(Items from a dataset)
BEGIN

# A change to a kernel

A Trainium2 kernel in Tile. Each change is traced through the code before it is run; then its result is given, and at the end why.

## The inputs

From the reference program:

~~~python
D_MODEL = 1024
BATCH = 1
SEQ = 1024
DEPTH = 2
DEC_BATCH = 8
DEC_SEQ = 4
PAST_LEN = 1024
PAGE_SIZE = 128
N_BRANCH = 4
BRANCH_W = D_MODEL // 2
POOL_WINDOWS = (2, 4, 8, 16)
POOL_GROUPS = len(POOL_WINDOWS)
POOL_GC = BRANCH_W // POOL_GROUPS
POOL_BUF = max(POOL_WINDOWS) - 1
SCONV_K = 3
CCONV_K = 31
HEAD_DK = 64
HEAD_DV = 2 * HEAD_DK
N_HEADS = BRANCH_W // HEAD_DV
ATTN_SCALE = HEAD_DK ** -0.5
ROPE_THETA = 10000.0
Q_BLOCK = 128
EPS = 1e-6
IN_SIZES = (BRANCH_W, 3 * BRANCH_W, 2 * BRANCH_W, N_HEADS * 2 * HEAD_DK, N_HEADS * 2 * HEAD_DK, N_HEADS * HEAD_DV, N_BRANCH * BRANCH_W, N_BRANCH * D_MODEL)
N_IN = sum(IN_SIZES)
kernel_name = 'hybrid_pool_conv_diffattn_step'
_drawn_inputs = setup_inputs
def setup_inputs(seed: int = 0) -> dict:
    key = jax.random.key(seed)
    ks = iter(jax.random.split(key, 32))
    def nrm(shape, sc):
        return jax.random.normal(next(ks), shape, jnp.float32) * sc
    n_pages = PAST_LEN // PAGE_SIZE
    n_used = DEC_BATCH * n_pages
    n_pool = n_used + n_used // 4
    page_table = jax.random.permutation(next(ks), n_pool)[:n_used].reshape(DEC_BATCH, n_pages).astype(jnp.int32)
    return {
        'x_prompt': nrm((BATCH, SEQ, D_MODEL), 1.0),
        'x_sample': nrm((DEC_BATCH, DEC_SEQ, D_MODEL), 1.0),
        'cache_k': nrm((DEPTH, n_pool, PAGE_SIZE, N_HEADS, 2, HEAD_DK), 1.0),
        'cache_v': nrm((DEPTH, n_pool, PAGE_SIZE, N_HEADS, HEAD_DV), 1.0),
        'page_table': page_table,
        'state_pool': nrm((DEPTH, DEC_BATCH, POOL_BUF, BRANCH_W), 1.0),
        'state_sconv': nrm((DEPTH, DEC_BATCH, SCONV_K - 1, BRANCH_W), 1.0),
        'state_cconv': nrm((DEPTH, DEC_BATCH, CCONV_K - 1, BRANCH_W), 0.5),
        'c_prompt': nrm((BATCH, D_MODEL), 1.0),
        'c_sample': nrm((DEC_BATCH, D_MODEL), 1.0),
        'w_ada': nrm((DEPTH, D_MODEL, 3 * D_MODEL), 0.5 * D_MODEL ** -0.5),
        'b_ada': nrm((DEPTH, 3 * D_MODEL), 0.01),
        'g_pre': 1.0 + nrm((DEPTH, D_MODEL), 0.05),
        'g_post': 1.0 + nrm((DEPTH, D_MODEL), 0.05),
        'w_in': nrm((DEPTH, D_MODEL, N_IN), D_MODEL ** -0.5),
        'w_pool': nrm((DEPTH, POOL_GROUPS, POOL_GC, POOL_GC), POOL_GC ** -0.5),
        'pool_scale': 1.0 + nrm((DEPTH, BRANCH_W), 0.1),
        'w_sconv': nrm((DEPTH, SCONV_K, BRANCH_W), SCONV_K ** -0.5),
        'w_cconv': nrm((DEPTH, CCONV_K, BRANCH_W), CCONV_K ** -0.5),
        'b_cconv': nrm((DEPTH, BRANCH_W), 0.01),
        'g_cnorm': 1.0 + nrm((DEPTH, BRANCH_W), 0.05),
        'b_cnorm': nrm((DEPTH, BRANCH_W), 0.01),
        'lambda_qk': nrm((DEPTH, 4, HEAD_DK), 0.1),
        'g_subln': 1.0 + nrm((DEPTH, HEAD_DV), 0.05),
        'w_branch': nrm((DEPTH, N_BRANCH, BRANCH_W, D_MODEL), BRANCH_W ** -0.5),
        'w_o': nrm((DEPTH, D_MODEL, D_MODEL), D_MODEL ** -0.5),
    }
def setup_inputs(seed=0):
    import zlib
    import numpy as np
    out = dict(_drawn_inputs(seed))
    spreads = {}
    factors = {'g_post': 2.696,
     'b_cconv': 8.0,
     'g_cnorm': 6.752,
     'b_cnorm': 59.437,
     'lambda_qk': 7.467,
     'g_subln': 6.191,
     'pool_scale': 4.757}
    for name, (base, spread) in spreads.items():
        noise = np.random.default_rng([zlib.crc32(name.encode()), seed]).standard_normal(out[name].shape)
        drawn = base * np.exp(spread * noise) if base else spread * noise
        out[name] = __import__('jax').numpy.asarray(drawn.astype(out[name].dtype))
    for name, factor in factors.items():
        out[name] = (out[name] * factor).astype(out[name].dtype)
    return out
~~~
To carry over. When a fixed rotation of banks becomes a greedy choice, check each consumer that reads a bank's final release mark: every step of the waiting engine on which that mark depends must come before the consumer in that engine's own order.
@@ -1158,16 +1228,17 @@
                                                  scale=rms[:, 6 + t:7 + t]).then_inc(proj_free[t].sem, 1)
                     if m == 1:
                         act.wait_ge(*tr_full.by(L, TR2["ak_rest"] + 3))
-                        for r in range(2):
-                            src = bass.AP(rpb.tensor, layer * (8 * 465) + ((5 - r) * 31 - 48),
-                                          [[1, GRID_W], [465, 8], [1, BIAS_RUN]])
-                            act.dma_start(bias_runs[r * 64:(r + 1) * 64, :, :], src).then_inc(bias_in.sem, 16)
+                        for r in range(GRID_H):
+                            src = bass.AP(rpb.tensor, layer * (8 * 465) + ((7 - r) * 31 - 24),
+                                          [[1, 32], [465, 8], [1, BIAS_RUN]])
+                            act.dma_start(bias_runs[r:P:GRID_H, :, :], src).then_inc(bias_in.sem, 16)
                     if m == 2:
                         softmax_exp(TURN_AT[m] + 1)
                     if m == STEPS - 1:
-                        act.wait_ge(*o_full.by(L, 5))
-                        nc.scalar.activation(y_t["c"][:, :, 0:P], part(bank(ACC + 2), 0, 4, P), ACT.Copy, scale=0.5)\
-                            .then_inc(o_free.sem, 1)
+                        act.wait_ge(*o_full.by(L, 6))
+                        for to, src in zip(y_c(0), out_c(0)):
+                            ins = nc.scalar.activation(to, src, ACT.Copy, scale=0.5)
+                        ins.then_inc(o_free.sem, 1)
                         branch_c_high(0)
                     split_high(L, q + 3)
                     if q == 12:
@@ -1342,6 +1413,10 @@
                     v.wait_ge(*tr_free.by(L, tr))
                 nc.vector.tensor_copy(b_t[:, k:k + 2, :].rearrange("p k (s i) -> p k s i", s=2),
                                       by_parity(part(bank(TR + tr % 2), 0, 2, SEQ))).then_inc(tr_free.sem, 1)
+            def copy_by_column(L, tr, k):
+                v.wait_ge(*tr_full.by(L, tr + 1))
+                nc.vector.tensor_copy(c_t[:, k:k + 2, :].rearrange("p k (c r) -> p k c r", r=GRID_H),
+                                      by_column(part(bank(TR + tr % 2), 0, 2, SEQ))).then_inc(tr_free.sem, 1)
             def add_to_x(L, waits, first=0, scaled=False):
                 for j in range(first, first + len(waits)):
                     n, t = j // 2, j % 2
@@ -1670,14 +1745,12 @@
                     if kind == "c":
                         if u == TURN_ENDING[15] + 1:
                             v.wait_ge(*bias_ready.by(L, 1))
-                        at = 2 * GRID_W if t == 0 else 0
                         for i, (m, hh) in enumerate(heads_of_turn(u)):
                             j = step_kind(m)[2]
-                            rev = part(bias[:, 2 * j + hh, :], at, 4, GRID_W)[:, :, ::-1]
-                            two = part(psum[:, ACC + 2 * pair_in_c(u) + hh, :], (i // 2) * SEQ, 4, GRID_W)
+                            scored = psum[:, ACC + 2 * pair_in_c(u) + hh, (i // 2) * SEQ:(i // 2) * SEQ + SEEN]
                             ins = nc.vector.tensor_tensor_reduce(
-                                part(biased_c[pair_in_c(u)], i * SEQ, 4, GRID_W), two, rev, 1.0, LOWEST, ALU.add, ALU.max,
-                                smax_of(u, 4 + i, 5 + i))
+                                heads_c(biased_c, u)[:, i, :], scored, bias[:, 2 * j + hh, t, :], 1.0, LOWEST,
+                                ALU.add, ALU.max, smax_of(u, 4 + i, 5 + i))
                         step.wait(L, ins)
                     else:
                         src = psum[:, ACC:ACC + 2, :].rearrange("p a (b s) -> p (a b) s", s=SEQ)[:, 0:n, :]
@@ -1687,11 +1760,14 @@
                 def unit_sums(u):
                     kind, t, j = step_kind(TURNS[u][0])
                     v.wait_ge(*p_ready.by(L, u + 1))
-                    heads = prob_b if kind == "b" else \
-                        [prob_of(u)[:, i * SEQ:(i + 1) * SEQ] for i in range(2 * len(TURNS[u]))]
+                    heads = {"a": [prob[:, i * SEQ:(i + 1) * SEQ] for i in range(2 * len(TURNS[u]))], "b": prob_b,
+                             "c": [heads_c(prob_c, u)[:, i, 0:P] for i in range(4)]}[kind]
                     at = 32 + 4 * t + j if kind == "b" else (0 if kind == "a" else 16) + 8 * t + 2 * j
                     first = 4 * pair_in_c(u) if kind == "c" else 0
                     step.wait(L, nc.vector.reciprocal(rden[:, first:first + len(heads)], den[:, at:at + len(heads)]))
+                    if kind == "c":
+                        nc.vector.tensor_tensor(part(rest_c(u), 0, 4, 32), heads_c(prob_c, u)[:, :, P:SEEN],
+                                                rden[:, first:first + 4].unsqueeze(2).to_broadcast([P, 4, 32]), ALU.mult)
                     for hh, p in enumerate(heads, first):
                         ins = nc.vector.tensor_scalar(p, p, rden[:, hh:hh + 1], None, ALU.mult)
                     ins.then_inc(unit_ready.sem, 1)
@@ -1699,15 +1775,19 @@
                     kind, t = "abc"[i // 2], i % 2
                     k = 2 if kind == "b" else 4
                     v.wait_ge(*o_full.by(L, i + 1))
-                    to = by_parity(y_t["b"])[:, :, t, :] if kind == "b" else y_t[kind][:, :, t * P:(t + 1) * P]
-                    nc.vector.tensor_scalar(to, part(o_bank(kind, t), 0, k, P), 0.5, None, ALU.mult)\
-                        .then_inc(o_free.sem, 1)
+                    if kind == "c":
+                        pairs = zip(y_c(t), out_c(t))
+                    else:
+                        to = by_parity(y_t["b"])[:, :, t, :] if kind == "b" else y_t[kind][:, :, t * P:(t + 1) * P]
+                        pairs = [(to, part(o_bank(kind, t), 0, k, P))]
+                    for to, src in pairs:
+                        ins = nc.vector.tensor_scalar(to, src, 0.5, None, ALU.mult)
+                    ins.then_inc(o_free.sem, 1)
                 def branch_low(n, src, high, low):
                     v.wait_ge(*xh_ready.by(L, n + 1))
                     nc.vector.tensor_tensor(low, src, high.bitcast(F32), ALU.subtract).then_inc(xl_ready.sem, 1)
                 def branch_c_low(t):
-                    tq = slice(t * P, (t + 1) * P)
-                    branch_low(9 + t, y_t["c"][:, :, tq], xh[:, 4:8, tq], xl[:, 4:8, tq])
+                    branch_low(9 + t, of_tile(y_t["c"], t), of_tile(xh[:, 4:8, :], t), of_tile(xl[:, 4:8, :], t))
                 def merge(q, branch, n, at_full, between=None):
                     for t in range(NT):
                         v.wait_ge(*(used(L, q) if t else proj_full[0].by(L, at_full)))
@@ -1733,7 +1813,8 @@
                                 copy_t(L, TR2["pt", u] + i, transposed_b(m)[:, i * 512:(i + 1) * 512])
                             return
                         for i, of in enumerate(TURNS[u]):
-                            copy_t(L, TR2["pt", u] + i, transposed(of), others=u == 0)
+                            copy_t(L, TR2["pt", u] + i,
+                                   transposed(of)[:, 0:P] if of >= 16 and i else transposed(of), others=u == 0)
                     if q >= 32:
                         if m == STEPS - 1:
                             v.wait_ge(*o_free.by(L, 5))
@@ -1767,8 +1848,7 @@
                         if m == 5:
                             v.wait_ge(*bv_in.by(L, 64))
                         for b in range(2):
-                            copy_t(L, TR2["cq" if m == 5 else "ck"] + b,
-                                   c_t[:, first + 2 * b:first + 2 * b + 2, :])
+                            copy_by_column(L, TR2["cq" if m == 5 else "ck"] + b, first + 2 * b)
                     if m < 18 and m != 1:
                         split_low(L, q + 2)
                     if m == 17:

END

> Work to complete:
Here the answer is the exact run of lines above, from the line with "v.wait_ge(*bv_in.by(L, 64))" down to the last, and nothing else.

> Reply to the exercise:
                             v.wait_ge(*bv_in.by(L, 64))
                         for b in range(2):
-                            copy_t(L, TR2["cq" if m == 5 else "ck"] + b,
-                                   c_t[:, first + 2 * b:first + 2 * b + 2, :])
+                            copy_by_column(L, TR2["cq" if m == 5 else "ck"] + b, first + 2 * b)
                     if m < 18 and m != 1:
                         split_low(L, q + 2)
                     if m == 17:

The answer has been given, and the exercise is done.